- ABOUT THIS TASK
Find the line with "goes from /4096" in the entries below. Repeat it, every following line, and the line with "2. Scales. Is", exactly and with nothing added.

- INFORMATION
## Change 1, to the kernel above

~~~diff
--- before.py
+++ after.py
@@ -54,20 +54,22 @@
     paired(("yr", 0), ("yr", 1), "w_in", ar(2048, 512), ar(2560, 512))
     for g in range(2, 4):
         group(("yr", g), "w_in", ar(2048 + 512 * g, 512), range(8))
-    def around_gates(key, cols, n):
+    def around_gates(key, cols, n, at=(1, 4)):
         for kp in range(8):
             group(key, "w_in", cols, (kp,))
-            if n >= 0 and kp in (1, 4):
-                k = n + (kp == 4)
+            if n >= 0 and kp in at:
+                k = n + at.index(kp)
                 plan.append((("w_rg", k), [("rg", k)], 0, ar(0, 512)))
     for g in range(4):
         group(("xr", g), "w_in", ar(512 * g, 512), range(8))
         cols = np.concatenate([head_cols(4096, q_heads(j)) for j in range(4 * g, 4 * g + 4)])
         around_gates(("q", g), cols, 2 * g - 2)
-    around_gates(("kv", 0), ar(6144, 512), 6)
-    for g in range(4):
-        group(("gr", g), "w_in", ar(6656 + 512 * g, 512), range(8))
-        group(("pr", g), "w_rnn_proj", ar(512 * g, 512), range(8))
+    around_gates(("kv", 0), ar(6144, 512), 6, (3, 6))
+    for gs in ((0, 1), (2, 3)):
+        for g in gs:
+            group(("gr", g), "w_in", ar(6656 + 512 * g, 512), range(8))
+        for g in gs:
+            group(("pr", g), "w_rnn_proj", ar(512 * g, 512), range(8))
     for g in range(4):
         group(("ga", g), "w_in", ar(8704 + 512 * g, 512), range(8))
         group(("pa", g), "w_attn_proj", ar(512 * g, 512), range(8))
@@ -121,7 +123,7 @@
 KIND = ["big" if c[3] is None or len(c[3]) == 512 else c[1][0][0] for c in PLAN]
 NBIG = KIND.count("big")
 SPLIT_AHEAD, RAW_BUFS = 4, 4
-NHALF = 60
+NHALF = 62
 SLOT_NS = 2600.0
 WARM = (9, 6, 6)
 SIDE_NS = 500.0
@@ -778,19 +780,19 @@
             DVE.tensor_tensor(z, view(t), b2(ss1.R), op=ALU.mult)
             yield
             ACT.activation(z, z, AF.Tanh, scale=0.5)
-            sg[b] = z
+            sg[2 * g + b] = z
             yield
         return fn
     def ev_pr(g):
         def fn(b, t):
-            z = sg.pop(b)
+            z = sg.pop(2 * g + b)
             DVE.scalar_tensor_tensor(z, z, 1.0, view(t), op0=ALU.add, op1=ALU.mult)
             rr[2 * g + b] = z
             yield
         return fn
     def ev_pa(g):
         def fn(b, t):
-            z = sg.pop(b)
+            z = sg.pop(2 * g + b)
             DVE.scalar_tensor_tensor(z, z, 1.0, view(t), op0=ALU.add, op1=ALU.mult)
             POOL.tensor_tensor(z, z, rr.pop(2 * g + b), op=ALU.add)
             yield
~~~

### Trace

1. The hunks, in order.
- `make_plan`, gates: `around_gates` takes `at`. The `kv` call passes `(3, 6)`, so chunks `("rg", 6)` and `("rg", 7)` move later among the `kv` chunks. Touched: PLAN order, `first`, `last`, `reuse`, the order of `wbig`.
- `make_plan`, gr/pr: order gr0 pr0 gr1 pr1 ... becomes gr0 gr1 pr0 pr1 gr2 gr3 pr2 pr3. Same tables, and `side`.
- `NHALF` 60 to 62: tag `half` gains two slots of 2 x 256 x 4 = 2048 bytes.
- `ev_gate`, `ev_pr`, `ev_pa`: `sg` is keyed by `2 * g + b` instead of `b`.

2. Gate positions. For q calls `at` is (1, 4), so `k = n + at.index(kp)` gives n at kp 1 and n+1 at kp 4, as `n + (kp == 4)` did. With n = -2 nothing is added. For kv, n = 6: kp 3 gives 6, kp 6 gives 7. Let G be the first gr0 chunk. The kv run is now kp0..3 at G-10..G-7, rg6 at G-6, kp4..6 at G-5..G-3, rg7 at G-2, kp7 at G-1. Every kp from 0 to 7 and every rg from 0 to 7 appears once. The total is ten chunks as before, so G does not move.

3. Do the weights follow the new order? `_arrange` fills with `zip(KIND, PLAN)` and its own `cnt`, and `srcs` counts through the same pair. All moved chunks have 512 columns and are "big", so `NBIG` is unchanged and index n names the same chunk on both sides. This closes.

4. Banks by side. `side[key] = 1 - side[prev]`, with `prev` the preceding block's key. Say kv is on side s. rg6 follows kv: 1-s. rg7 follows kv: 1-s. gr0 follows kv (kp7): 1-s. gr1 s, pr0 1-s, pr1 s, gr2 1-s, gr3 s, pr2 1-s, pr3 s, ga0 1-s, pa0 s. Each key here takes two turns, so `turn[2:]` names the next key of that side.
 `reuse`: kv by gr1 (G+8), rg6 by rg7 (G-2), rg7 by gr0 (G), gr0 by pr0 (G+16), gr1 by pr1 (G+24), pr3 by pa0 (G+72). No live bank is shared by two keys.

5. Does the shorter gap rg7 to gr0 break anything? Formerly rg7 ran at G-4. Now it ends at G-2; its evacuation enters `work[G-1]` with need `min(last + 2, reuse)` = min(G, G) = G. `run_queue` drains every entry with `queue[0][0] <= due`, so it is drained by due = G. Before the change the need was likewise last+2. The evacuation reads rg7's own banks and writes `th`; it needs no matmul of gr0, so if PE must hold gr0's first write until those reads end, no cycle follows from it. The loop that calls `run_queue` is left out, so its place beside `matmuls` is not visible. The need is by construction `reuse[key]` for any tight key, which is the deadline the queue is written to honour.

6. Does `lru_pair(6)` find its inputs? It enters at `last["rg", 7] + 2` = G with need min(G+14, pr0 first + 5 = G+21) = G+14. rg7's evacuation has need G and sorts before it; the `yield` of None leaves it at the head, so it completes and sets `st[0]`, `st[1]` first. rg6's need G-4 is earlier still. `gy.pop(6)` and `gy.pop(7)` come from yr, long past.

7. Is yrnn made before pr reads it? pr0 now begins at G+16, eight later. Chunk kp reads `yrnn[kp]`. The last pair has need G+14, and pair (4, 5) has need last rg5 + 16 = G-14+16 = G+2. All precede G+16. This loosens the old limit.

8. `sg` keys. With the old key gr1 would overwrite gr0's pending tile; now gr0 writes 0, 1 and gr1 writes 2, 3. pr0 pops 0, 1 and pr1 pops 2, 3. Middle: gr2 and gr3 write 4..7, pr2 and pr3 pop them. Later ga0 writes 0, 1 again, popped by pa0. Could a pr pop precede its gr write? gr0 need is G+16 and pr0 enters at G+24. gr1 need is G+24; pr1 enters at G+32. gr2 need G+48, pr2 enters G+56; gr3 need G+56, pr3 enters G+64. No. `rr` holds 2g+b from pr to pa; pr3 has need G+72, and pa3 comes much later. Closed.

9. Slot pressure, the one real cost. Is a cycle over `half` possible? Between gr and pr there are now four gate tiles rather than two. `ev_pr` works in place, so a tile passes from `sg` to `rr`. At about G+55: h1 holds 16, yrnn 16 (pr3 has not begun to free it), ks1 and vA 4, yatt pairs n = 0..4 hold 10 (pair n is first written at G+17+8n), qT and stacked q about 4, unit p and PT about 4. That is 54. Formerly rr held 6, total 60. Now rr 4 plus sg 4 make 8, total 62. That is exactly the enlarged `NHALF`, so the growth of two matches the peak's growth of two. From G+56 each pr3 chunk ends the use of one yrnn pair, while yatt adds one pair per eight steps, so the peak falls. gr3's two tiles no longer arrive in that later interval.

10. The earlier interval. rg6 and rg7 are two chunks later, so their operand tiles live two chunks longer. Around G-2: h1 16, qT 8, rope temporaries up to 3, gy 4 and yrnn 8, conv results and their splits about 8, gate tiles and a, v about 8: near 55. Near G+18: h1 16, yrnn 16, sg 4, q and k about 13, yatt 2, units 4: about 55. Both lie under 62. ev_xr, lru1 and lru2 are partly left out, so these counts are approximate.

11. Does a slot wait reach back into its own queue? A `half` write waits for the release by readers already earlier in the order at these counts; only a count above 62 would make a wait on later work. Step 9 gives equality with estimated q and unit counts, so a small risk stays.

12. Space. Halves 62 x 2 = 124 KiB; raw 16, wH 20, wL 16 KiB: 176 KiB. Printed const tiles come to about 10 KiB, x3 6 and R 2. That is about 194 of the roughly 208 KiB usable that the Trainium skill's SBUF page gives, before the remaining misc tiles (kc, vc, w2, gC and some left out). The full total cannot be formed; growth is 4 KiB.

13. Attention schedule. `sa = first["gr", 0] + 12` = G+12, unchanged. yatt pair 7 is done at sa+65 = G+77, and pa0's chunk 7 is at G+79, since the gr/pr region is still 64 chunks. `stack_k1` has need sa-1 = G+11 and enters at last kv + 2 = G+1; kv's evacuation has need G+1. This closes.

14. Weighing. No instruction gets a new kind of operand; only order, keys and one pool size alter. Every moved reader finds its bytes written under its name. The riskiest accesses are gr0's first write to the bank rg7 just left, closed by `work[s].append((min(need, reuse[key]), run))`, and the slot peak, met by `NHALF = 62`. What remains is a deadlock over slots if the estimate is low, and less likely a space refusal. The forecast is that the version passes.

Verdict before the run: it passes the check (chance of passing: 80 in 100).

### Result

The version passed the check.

* * *

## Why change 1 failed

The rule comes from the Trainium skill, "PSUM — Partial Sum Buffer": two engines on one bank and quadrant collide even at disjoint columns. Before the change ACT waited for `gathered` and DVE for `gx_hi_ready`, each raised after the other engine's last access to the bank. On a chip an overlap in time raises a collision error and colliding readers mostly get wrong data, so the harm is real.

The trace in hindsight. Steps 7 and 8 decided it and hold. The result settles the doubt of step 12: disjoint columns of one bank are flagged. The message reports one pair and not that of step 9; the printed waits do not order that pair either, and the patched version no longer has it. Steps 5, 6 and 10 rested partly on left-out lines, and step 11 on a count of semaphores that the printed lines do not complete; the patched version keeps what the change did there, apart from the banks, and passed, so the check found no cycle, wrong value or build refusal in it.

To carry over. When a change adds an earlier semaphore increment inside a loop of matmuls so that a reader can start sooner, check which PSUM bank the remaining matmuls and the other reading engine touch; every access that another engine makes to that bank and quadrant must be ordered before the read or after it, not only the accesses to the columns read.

...

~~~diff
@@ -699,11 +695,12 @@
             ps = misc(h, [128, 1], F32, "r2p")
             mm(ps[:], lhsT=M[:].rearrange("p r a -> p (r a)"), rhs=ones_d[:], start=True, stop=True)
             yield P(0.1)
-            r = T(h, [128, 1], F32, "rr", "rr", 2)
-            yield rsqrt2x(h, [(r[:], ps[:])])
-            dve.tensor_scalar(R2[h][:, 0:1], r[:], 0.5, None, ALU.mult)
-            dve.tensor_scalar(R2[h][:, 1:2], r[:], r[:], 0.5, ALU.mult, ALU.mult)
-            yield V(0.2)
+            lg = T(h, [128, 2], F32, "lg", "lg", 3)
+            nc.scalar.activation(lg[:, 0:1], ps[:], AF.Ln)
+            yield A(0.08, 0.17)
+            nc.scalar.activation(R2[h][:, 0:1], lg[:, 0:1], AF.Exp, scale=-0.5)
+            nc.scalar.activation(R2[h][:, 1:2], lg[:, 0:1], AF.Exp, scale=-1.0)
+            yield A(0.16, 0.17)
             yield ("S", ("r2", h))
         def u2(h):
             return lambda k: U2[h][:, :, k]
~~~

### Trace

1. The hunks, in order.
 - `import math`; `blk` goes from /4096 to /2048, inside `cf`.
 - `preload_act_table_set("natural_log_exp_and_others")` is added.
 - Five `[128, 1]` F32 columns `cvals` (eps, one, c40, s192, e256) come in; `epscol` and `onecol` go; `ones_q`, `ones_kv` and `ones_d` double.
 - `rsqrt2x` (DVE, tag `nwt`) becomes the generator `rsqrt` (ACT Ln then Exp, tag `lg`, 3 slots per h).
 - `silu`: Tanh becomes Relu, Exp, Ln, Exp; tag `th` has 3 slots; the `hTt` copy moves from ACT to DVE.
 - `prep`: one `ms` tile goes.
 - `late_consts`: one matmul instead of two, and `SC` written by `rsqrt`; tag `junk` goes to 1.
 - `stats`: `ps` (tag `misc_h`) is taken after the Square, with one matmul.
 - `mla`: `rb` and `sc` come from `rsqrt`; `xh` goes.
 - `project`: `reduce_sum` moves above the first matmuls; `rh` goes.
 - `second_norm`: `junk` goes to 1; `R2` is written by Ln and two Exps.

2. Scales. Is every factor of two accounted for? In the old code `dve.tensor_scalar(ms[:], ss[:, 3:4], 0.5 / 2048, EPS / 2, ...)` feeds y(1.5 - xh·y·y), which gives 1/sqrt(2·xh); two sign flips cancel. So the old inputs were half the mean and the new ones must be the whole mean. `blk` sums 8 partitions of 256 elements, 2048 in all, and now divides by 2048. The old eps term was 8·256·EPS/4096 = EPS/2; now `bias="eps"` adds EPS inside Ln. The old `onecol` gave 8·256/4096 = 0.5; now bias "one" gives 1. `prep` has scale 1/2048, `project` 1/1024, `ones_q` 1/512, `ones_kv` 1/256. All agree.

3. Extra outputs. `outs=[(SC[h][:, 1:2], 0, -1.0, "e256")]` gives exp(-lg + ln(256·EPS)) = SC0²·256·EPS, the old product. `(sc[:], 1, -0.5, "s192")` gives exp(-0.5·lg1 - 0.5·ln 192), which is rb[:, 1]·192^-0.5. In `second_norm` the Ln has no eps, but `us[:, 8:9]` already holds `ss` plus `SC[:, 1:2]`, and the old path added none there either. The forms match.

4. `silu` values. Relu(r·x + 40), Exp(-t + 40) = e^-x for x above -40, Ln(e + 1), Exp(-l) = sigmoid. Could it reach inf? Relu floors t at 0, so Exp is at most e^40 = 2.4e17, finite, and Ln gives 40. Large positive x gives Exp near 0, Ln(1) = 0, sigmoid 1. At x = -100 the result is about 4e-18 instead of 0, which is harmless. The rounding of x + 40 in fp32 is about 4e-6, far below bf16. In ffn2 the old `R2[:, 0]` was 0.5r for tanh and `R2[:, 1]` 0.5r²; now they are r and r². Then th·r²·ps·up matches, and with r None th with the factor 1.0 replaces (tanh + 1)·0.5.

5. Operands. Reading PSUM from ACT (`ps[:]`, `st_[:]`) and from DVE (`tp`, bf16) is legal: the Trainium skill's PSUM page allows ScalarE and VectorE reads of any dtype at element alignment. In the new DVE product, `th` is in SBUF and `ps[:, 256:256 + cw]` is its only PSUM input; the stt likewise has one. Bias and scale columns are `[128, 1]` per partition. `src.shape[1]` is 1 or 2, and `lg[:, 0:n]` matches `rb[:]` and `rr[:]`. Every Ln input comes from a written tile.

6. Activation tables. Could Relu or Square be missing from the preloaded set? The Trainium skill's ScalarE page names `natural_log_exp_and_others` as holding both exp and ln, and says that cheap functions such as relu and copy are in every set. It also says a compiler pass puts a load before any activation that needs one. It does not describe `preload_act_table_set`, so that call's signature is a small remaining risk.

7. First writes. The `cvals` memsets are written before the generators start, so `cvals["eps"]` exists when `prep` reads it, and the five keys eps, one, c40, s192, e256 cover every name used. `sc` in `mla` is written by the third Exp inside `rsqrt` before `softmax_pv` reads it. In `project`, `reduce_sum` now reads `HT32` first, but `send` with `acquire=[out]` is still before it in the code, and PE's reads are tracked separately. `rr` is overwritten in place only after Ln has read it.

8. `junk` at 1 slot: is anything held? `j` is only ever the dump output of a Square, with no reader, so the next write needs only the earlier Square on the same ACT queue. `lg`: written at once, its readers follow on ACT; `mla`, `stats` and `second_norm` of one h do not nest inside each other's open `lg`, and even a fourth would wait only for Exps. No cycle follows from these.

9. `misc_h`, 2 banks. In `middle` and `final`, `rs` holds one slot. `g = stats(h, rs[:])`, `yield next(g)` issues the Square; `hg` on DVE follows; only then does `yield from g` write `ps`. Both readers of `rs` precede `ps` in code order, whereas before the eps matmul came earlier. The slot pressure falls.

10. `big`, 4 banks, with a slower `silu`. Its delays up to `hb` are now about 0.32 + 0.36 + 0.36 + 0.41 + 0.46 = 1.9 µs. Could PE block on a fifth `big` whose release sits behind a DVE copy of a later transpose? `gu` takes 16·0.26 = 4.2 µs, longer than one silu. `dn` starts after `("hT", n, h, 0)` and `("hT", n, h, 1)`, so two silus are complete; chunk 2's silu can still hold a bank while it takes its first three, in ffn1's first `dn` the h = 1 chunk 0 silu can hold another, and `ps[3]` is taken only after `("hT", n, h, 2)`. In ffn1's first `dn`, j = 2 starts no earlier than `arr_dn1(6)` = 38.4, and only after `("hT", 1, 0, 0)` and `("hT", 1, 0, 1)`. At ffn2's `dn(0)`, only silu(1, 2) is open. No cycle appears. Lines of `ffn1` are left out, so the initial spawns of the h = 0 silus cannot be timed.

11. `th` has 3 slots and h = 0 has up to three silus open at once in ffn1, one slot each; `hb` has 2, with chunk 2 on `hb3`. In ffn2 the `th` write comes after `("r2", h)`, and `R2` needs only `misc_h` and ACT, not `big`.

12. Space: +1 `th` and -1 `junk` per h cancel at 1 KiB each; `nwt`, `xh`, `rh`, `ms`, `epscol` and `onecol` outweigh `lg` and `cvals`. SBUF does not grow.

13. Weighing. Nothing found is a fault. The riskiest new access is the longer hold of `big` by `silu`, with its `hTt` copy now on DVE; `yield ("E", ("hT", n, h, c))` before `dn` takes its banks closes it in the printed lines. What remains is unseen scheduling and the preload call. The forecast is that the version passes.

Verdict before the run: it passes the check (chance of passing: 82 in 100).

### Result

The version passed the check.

- ANSWER TO THE PROBLEM
 - `import math`; `blk` goes from /4096 to /2048, inside `cf`.
 - `preload_act_table_set("natural_log_exp_and_others")` is added.
 - Five `[128, 1]` F32 columns `cvals` (eps, one, c40, s192, e256) come in; `epscol` and `onecol` go; `ones_q`, `ones_kv` and `ones_d` double.
 - `rsqrt2x` (DVE, tag `nwt`) becomes the generator `rsqrt` (ACT Ln then Exp, tag `lg`, 3 slots per h).
 - `silu`: Tanh becomes Relu, Exp, Ln, Exp; tag `th` has 3 slots; the `hTt` copy moves from ACT to DVE.
 - `prep`: one `ms` tile goes.
 - `late_consts`: one matmul instead of two, and `SC` written by `rsqrt`; tag `junk` goes to 1.
 - `stats`: `ps` (tag `misc_h`) is taken after the Square, with one matmul.
 - `mla`: `rb` and `sc` come from `rsqrt`; `xh` goes.
 - `project`: `reduce_sum` moves above the first matmuls; `rh` goes.
 - `second_norm`: `junk` goes to 1; `R2` is written by Ln and two Exps.

2. Scales. Is every factor of two accounted for? In the old code `dve.tensor_scalar(ms[:], ss[:, 3:4], 0.5 / 2048, EPS / 2, ...)` feeds y(1.5 - xh·y·y), which gives 1/sqrt(2·xh); two sign flips cancel. So the old inputs were half the mean and the new ones must be the whole mean. `blk` sums 8 partitions of 256 elements, 2048 in all, and now divides by 2048. The old eps term was 8·256·EPS/4096 = EPS/2; now `bias="eps"` adds EPS inside Ln. The old `onecol` gave 8·256/4096 = 0.5; now bias "one" gives 1. `prep` has scale 1/2048, `project` 1/1024, `ones_q` 1/512, `ones_kv` 1/256. All agree.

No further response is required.